Instructions for the task → From the entries that follow, gather each line holding the word "banks".

Task input →
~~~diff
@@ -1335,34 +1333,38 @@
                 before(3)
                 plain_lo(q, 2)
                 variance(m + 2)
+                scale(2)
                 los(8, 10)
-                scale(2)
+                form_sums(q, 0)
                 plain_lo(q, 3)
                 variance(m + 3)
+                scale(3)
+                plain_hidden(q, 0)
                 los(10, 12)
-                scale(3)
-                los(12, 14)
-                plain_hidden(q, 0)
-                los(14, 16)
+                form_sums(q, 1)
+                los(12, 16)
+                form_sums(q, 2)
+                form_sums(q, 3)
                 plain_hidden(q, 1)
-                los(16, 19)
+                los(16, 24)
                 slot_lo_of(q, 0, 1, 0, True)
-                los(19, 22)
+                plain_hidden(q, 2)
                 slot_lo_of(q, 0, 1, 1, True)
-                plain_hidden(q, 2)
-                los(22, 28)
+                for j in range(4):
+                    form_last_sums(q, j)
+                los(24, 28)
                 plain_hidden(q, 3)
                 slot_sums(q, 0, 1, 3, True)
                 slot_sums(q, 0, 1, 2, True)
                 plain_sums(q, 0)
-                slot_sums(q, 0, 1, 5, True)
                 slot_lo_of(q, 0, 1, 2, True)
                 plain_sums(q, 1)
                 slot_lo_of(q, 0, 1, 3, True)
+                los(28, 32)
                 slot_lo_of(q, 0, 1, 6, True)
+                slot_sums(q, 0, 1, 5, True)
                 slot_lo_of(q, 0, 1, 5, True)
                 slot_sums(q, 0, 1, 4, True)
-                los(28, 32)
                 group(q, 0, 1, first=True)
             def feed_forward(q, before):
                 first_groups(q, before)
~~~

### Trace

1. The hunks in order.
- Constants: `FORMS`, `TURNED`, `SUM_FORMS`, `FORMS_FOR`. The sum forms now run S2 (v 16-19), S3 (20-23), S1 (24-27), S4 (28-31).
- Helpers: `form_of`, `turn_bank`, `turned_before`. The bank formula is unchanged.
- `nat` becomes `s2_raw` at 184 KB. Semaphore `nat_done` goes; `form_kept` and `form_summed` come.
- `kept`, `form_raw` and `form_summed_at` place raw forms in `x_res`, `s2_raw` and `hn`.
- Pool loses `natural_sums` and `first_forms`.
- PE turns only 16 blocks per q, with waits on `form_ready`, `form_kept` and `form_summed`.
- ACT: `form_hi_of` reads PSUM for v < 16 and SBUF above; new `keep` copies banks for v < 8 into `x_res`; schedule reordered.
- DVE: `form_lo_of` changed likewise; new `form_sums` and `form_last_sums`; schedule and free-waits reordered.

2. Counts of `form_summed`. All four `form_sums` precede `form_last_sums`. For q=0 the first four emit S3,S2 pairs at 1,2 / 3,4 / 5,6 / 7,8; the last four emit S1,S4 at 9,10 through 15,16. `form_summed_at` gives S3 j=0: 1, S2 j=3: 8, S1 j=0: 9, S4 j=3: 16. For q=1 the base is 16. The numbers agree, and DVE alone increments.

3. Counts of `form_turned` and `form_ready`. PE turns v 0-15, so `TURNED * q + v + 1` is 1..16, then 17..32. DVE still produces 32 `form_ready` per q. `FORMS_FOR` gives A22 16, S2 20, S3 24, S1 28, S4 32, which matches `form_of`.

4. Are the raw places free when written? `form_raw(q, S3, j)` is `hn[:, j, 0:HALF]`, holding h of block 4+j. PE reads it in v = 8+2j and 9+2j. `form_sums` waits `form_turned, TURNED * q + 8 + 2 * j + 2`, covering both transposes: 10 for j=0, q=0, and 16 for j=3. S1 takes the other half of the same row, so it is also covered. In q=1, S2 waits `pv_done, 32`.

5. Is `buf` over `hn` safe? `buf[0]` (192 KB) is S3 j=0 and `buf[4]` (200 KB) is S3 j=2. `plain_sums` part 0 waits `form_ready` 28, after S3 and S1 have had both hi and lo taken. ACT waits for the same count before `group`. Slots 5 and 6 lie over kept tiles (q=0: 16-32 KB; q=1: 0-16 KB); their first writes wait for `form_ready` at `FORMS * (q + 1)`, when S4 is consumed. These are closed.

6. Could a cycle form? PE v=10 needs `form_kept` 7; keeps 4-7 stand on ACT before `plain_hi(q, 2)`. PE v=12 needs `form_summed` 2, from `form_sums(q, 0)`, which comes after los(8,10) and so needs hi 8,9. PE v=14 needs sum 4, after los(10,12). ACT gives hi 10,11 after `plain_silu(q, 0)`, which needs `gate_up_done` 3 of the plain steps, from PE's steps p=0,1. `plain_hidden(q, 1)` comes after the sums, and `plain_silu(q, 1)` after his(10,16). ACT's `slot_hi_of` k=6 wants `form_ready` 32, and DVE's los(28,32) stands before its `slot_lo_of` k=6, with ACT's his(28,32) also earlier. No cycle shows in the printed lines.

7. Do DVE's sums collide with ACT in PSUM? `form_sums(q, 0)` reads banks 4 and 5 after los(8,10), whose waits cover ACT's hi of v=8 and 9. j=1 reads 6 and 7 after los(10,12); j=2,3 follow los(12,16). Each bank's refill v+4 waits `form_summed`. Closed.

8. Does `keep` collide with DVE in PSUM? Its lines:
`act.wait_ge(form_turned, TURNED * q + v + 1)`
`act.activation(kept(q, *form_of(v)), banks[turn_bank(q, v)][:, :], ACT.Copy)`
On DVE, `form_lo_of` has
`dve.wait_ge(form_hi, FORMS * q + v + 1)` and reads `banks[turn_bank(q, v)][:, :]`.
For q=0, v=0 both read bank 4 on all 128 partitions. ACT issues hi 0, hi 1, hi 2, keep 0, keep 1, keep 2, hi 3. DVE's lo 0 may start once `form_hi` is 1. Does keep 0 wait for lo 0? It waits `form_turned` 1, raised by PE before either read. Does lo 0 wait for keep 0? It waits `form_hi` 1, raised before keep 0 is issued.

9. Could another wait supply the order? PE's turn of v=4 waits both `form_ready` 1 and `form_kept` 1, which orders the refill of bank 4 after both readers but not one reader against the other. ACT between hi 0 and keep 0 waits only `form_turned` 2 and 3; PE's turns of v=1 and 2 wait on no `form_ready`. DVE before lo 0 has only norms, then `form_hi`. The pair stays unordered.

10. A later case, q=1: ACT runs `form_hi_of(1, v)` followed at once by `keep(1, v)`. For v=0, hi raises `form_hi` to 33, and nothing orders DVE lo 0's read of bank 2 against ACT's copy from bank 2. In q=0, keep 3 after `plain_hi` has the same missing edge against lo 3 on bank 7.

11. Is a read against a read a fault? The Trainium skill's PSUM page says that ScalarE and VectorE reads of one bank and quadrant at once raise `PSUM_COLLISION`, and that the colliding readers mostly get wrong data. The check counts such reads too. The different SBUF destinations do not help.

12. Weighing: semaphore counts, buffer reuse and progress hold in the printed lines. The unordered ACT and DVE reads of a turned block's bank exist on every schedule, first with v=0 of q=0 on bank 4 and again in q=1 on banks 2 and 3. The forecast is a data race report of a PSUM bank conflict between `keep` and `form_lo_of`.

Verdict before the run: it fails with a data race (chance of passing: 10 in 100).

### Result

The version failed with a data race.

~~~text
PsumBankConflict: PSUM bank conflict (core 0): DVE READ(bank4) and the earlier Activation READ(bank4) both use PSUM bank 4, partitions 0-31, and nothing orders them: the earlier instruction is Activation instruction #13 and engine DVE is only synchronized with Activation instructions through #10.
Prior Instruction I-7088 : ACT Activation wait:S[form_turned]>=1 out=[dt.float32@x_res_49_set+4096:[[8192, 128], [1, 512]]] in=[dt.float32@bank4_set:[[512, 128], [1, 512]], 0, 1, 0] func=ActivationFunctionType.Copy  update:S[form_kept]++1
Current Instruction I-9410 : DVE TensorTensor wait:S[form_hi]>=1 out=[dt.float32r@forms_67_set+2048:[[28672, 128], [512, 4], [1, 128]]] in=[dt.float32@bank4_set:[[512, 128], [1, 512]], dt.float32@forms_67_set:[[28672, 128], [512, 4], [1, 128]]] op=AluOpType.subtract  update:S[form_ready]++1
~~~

Response box →
- ACT: `form_hi_of` reads PSUM for v < 16 and SBUF above; new `keep` copies banks for v < 8 into `x_res`; schedule reordered.
7. Do DVE's sums collide with ACT in PSUM? `form_sums(q, 0)` reads banks 4 and 5 after los(8,10), whose waits cover ACT's hi of v=8 and 9. j=1 reads 6 and 7 after los(10,12); j=2,3 follow los(12,16). Each bank's refill v+4 waits `form_summed`. Closed.
`act.activation(kept(q, *form_of(v)), banks[turn_bank(q, v)][:, :], ACT.Copy)`
`dve.wait_ge(form_hi, FORMS * q + v + 1)` and reads `banks[turn_bank(q, v)][:, :]`.
12. Weighing: semaphore counts, buffer reuse and progress hold in the printed lines. The unordered ACT and DVE reads of a turned block's bank exist on every schedule, first with v=0 of q=0 on bank 4 and again in q=1 on banks 2 and 3. The forecast is a data race report of a PSUM bank conflict between `keep` and `form_lo_of`.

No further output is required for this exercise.